> DESCRIPTION OF THE TASK
Please repeat the records exactly from their first line, finishing at the line containing "D_FF_EXPERT = 512" and including it.
======== GIVEN DATA
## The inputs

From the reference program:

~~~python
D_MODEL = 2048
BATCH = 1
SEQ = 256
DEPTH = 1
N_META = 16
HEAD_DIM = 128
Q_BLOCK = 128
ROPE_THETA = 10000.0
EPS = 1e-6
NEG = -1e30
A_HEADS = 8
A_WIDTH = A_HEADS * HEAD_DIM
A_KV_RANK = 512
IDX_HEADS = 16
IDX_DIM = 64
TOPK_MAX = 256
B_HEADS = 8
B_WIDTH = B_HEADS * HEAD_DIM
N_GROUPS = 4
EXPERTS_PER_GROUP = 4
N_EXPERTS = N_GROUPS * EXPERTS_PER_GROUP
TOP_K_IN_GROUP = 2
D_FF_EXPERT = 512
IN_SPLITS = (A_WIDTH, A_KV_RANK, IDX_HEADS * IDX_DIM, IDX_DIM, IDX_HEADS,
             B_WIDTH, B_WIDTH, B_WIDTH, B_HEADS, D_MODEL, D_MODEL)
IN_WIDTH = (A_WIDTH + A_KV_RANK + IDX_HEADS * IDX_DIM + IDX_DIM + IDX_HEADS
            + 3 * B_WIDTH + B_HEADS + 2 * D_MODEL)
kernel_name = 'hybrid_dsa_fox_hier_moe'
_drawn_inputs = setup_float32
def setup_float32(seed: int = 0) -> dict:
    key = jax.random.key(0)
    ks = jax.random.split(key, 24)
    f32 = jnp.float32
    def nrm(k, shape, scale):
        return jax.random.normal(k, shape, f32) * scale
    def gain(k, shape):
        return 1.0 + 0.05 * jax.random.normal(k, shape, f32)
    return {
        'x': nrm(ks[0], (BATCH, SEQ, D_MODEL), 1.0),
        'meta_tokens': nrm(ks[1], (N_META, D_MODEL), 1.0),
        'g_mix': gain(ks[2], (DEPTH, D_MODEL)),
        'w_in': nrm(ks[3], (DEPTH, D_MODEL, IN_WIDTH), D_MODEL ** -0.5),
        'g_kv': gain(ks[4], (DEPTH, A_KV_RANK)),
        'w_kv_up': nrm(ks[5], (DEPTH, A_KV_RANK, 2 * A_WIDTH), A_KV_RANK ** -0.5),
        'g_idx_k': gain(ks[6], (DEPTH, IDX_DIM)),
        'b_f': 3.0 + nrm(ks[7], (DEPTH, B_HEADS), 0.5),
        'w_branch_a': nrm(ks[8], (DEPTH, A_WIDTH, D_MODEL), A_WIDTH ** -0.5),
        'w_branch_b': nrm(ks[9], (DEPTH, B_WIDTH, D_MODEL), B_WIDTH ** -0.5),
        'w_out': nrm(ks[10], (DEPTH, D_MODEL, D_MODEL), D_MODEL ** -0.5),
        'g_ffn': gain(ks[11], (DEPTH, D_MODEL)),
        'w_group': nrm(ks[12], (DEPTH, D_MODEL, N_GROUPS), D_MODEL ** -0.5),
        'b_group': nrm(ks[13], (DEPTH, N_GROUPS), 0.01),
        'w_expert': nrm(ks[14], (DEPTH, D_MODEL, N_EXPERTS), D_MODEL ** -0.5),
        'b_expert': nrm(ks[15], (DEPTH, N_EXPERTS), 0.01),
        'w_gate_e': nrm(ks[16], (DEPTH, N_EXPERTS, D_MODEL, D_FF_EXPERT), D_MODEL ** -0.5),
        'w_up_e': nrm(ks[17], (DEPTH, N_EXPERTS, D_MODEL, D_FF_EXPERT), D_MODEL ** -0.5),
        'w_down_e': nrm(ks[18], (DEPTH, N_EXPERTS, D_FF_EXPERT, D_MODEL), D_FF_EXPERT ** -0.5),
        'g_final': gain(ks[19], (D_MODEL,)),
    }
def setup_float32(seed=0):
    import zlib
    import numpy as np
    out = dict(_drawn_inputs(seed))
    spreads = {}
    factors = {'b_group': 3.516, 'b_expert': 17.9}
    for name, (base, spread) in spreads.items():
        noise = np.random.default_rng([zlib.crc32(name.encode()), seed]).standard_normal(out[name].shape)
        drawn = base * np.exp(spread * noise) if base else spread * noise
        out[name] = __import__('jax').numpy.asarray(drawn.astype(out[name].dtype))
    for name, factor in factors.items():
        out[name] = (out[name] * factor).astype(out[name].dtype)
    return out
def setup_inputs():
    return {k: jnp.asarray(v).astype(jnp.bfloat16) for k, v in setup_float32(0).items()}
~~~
================
> TASK RESPONSE
## The inputs

From the reference program:

~~~python
D_MODEL = 2048
BATCH = 1
SEQ = 256
DEPTH = 1
N_META = 16
HEAD_DIM = 128
Q_BLOCK = 128
ROPE_THETA = 10000.0
EPS = 1e-6
NEG = -1e30
A_HEADS = 8
A_WIDTH = A_HEADS * HEAD_DIM
A_KV_RANK = 512
IDX_HEADS = 16
IDX_DIM = 64
TOPK_MAX = 256
B_HEADS = 8
B_WIDTH = B_HEADS * HEAD_DIM
N_GROUPS = 4
EXPERTS_PER_GROUP = 4
N_EXPERTS = N_GROUPS * EXPERTS_PER_GROUP
TOP_K_IN_GROUP = 2
D_FF_EXPERT = 512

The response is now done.